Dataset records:

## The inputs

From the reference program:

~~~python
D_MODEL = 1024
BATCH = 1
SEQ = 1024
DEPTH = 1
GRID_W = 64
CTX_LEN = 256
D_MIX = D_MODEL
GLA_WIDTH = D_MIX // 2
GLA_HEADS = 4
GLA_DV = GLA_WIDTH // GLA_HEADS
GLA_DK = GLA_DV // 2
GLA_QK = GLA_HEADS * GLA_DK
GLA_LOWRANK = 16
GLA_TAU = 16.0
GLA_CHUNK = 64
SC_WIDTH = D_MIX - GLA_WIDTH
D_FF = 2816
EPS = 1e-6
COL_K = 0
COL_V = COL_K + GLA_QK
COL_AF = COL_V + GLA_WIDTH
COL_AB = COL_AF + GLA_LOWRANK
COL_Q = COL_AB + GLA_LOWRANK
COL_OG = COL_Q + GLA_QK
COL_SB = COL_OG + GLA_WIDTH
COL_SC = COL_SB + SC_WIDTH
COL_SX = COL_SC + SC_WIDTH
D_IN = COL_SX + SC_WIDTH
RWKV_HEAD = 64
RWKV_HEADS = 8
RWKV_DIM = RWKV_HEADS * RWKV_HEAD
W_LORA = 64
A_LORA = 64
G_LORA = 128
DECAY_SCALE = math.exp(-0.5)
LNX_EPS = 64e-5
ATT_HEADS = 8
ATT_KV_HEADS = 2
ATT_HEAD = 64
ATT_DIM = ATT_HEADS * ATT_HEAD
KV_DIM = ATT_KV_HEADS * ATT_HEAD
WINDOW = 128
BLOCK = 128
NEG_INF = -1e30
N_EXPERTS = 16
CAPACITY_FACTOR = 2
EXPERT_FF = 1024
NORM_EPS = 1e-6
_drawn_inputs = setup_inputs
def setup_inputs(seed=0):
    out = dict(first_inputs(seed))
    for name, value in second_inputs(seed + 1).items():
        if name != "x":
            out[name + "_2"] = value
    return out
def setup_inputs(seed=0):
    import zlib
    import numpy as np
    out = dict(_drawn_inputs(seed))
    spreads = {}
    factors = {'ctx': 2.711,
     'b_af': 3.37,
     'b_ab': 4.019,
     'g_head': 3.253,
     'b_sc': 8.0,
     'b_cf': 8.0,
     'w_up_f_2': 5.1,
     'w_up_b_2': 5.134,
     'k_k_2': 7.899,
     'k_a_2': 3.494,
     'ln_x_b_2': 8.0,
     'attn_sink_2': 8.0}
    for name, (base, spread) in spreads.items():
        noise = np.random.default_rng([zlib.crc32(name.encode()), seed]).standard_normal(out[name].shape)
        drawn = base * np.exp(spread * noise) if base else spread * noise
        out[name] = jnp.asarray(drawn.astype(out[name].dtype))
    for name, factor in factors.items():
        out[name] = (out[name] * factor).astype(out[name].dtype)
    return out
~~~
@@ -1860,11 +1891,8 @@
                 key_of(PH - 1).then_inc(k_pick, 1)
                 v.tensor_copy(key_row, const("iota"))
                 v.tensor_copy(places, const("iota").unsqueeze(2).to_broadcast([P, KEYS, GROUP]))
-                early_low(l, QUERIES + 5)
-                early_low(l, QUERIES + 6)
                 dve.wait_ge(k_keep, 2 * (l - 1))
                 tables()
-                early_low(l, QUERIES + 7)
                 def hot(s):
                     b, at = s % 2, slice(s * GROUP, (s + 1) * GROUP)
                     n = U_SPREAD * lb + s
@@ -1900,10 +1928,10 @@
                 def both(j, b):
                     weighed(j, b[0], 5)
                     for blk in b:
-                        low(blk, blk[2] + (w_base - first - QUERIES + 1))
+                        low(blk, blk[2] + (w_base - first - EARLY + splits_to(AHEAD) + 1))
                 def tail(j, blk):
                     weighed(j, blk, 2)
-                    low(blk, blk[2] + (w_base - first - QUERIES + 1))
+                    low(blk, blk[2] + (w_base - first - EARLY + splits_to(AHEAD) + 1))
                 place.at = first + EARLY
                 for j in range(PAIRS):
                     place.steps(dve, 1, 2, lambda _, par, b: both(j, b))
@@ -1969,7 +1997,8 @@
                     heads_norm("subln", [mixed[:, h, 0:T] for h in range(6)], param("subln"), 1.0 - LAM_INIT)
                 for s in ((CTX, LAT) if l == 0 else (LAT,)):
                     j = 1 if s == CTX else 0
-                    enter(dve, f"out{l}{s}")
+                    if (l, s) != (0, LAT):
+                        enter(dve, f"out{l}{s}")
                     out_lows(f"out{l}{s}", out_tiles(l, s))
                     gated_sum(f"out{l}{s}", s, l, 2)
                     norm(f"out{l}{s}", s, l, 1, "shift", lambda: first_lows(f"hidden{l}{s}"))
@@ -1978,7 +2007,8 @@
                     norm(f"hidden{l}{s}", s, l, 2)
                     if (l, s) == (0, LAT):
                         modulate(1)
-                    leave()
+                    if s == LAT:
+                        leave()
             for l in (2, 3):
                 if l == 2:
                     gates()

**WORK TO BE COMPLETED**
Restate word for word the lines above, beginning at the first one and ending at the line that carries "for name, (base, spread)".

**ANSWER TO THIS TASK**
## The inputs

From the reference program:

~~~python
D_MODEL = 1024
BATCH = 1
SEQ = 1024
DEPTH = 1
GRID_W = 64
CTX_LEN = 256
D_MIX = D_MODEL
GLA_WIDTH = D_MIX // 2
GLA_HEADS = 4
GLA_DV = GLA_WIDTH // GLA_HEADS
GLA_DK = GLA_DV // 2
GLA_QK = GLA_HEADS * GLA_DK
GLA_LOWRANK = 16
GLA_TAU = 16.0
GLA_CHUNK = 64
SC_WIDTH = D_MIX - GLA_WIDTH
D_FF = 2816
EPS = 1e-6
COL_K = 0
COL_V = COL_K + GLA_QK
COL_AF = COL_V + GLA_WIDTH
COL_AB = COL_AF + GLA_LOWRANK
COL_Q = COL_AB + GLA_LOWRANK
COL_OG = COL_Q + GLA_QK
COL_SB = COL_OG + GLA_WIDTH
COL_SC = COL_SB + SC_WIDTH
COL_SX = COL_SC + SC_WIDTH
D_IN = COL_SX + SC_WIDTH
RWKV_HEAD = 64
RWKV_HEADS = 8
RWKV_DIM = RWKV_HEADS * RWKV_HEAD
W_LORA = 64
A_LORA = 64
G_LORA = 128
DECAY_SCALE = math.exp(-0.5)
LNX_EPS = 64e-5
ATT_HEADS = 8
ATT_KV_HEADS = 2
ATT_HEAD = 64
ATT_DIM = ATT_HEADS * ATT_HEAD
KV_DIM = ATT_KV_HEADS * ATT_HEAD
WINDOW = 128
BLOCK = 128
NEG_INF = -1e30
N_EXPERTS = 16
CAPACITY_FACTOR = 2
EXPERT_FF = 1024
NORM_EPS = 1e-6
_drawn_inputs = setup_inputs
def setup_inputs(seed=0):
    out = dict(first_inputs(seed))
    for name, value in second_inputs(seed + 1).items():
        if name != "x":
            out[name + "_2"] = value
    return out
def setup_inputs(seed=0):
    import zlib
    import numpy as np
    out = dict(_drawn_inputs(seed))
    spreads = {}
    factors = {'ctx': 2.711,
     'b_af': 3.37,
     'b_ab': 4.019,
     'g_head': 3.253,
     'b_sc': 8.0,
     'b_cf': 8.0,
     'w_up_f_2': 5.1,
     'w_up_b_2': 5.134,
     'k_k_2': 7.899,
     'k_a_2': 3.494,
     'ln_x_b_2': 8.0,
     'attn_sink_2': 8.0}
    for name, (base, spread) in spreads.items():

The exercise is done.